--- Exercise prompt ---
Set out exactly, line by line, the stretch of data below that begins at the line containing "Verdict before the" and ends at the line containing "The version passed", with both ends kept.

╭─ Material shown

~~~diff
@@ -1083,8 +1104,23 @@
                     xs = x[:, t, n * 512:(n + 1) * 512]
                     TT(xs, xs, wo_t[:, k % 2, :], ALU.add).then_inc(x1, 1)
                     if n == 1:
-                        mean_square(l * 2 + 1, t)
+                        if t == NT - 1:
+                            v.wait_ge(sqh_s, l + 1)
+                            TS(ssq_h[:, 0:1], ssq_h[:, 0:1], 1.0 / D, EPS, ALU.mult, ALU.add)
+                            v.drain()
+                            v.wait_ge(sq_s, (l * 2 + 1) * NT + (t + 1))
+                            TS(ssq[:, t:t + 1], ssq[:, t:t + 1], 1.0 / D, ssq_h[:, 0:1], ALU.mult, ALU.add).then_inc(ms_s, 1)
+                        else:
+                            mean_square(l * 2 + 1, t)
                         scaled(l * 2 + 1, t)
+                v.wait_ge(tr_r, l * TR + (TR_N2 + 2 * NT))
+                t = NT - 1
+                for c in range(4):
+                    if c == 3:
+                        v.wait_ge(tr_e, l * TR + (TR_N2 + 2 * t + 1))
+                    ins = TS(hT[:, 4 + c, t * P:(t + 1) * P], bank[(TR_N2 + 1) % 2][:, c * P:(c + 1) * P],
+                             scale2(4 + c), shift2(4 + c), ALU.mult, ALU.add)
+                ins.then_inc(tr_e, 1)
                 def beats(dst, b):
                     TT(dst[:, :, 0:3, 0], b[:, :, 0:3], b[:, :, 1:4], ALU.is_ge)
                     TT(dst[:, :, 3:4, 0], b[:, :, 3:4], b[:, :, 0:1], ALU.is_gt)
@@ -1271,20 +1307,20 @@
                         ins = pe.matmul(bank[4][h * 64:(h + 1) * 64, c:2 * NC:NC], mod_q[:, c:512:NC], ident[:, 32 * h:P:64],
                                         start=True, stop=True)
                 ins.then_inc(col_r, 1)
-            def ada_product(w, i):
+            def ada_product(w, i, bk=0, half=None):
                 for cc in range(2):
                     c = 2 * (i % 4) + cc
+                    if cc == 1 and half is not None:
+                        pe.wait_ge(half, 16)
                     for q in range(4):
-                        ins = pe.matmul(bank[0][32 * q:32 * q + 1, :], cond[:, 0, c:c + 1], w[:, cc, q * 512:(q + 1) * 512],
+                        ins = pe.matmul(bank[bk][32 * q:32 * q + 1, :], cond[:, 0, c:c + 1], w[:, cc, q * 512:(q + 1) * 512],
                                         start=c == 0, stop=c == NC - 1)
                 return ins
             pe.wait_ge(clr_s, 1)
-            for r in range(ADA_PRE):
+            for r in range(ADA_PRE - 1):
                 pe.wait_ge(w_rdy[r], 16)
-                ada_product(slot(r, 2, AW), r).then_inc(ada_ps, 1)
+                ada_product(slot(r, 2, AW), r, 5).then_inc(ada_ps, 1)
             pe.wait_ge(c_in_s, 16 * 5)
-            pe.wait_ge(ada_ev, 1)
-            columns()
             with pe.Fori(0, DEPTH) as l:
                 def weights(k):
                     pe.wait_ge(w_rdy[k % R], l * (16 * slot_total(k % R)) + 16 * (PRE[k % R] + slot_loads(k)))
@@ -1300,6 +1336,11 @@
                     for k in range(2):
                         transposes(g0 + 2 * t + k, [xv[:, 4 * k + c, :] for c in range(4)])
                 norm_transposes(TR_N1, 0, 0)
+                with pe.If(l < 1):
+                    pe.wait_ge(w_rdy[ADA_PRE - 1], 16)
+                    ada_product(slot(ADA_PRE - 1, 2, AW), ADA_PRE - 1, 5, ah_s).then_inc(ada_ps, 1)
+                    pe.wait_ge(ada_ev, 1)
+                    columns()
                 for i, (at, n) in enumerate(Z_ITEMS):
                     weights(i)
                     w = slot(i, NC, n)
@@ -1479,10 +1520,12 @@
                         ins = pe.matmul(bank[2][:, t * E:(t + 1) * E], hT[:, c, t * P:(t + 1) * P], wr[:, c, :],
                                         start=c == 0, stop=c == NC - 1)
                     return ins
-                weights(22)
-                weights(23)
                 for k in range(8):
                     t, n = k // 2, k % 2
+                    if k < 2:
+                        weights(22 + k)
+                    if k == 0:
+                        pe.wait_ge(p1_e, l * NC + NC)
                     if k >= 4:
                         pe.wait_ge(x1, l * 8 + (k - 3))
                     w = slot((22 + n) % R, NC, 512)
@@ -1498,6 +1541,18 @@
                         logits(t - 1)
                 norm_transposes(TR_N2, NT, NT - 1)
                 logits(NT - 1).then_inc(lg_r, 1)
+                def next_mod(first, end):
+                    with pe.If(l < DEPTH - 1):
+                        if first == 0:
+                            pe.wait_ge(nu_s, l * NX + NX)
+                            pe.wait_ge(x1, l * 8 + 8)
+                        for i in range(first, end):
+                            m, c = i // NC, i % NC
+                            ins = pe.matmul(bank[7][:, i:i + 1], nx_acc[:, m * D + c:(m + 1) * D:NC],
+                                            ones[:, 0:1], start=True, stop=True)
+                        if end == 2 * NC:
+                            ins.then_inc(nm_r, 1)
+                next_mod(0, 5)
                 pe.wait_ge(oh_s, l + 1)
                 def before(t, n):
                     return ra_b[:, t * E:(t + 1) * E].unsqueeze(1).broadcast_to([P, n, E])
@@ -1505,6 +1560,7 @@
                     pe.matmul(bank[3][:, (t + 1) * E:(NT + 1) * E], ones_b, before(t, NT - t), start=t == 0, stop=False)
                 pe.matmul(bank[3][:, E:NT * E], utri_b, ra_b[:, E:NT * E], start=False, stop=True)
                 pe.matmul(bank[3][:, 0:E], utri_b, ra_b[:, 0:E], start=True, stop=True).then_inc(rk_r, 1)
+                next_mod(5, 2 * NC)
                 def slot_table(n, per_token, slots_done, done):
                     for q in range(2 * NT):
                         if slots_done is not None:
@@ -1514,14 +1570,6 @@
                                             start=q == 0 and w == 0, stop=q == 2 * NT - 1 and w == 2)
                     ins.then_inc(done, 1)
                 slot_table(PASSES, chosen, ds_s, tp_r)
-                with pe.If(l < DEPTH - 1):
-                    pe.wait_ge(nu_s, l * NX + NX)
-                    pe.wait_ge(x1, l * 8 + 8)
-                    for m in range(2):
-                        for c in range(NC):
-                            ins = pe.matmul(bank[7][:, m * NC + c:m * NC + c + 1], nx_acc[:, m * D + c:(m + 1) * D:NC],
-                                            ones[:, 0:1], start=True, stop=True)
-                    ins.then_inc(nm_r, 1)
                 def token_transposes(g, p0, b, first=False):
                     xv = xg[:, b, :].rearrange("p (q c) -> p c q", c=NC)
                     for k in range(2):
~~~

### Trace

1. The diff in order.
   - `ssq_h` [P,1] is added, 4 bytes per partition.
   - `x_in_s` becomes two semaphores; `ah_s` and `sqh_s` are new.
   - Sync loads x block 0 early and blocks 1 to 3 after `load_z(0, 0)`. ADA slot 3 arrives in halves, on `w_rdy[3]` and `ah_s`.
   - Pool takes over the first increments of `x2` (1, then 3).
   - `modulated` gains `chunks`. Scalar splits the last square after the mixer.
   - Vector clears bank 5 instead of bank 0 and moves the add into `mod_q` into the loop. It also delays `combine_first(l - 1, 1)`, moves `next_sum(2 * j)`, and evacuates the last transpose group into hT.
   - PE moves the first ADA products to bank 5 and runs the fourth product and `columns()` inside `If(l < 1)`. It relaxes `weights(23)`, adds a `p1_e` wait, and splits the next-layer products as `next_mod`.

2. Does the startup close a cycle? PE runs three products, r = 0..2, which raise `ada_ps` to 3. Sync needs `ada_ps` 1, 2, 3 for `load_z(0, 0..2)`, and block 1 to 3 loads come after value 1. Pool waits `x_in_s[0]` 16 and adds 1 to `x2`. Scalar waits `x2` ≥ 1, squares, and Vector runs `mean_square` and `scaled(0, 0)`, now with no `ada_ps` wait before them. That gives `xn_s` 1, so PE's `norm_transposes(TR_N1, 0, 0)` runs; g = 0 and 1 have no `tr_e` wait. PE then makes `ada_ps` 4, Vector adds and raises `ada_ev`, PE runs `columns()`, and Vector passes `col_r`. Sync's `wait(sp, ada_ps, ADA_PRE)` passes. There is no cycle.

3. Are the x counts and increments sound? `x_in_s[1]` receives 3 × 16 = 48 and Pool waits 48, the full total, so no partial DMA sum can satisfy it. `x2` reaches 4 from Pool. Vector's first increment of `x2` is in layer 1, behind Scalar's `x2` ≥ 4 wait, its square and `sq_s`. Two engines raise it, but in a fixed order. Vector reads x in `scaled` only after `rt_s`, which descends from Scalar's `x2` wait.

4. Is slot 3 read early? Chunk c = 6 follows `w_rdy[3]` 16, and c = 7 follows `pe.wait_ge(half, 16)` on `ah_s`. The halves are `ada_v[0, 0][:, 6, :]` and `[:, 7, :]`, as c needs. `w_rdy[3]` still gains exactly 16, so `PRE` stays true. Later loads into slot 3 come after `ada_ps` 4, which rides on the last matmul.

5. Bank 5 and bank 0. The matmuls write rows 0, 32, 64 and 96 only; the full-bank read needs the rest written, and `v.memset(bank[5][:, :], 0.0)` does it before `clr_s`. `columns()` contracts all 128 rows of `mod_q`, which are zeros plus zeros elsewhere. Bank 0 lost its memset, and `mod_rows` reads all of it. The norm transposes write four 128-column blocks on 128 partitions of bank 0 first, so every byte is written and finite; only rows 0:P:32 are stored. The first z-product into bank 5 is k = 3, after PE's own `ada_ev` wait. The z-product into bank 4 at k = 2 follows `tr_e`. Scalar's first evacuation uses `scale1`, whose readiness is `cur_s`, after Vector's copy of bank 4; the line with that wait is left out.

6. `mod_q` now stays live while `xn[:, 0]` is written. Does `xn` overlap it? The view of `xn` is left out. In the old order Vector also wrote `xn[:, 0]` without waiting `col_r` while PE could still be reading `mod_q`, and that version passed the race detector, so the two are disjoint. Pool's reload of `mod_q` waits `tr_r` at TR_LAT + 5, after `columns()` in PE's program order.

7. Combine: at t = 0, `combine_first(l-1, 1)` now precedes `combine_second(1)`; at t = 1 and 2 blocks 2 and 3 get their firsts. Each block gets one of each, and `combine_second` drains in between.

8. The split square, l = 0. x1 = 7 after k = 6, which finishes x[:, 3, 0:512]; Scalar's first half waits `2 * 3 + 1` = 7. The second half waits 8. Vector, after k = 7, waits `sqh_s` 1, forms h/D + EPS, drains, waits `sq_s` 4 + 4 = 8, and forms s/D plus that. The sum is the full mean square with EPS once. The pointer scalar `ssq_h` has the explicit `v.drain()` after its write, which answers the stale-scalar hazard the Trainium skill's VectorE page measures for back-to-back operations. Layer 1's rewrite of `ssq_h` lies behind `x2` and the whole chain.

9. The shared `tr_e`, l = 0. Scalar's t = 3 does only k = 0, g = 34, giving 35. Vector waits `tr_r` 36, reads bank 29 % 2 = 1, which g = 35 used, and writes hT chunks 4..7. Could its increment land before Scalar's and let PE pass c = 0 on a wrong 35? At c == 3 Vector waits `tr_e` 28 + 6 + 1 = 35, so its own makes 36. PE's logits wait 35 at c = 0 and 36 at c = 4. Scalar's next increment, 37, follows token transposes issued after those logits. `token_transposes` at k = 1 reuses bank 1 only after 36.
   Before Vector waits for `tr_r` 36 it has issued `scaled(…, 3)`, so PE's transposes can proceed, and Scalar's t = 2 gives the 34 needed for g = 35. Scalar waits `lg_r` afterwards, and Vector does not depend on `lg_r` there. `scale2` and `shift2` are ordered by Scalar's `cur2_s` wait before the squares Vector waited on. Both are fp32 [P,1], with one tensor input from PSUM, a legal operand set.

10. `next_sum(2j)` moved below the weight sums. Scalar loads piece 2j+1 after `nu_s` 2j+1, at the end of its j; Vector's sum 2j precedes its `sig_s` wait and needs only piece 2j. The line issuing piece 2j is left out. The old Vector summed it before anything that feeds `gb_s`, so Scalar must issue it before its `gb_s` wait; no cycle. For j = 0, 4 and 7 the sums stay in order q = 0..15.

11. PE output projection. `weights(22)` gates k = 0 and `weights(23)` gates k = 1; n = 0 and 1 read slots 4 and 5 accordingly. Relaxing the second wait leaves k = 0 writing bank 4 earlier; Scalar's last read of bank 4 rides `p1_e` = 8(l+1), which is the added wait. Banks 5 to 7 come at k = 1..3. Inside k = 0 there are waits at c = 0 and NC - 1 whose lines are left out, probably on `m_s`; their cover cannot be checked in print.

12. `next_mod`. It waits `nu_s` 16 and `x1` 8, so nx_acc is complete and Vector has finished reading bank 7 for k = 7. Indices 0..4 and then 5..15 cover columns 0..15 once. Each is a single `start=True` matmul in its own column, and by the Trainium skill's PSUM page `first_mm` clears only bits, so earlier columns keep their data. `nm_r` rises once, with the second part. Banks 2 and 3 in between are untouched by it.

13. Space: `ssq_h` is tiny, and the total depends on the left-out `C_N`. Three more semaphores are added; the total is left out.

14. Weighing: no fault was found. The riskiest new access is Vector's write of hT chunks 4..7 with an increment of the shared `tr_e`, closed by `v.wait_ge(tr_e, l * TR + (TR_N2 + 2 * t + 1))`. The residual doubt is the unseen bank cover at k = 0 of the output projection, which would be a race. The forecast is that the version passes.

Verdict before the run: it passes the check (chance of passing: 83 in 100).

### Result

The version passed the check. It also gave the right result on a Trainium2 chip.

╰─
╭─ Material shown

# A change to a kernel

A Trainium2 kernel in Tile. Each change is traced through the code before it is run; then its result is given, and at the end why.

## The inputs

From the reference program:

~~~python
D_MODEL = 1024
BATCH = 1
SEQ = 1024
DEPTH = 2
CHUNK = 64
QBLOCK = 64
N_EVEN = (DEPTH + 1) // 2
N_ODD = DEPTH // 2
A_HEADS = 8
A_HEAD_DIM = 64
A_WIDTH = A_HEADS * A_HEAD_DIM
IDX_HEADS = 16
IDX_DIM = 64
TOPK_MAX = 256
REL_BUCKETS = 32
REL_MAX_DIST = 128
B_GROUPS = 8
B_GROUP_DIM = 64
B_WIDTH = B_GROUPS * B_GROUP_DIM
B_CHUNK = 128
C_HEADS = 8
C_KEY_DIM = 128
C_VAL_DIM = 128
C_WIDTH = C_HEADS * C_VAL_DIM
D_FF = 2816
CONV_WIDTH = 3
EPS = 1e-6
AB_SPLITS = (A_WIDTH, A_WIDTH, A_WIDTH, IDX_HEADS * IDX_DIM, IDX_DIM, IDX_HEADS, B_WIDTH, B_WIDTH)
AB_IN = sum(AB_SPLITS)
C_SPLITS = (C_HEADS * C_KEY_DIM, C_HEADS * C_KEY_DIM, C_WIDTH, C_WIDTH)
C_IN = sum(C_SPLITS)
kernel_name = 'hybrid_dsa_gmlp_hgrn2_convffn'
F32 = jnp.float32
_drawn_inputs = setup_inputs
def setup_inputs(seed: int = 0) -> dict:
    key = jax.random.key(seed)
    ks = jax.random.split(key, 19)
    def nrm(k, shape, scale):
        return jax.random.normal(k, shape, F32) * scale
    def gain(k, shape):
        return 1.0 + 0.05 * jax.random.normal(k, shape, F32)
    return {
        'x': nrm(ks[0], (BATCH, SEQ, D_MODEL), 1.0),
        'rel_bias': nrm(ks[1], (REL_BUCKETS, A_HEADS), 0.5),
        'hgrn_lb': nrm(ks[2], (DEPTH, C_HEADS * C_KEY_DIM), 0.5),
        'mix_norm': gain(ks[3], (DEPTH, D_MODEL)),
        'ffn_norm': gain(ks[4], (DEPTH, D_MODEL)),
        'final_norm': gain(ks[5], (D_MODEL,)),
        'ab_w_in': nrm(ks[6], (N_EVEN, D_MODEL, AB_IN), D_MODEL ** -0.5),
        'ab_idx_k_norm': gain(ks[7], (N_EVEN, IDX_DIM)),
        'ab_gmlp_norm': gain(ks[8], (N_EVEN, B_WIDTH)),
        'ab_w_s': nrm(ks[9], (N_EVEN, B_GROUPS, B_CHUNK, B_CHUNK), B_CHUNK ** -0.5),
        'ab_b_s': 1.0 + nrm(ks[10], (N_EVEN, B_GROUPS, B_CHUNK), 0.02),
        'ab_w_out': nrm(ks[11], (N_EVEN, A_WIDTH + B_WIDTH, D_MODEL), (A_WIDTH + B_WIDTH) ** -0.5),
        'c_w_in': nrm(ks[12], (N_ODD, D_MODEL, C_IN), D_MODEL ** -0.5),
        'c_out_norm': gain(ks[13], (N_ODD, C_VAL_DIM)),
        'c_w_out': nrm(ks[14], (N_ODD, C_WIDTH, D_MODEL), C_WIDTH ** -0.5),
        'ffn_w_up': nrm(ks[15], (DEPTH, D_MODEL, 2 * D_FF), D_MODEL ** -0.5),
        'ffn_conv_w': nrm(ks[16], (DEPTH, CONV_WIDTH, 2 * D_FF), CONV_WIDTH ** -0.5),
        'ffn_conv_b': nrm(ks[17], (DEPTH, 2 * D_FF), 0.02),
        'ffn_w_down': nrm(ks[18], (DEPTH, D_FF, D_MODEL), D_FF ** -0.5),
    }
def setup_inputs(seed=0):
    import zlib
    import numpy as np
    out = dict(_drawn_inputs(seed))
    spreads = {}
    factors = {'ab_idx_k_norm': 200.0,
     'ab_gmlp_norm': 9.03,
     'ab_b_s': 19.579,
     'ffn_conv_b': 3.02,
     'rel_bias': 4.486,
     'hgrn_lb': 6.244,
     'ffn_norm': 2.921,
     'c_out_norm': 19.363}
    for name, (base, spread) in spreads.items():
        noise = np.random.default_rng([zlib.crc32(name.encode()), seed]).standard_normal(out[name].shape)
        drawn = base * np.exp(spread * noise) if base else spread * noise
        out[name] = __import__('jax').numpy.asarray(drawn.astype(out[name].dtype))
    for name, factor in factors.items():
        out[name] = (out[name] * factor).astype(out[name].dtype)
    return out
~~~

╰─

--- Expected answer ---
Verdict before the run: it passes the check (chance of passing: 83 in 100).

### Result

The version passed the check. It also gave the right result on a Trainium2 chip.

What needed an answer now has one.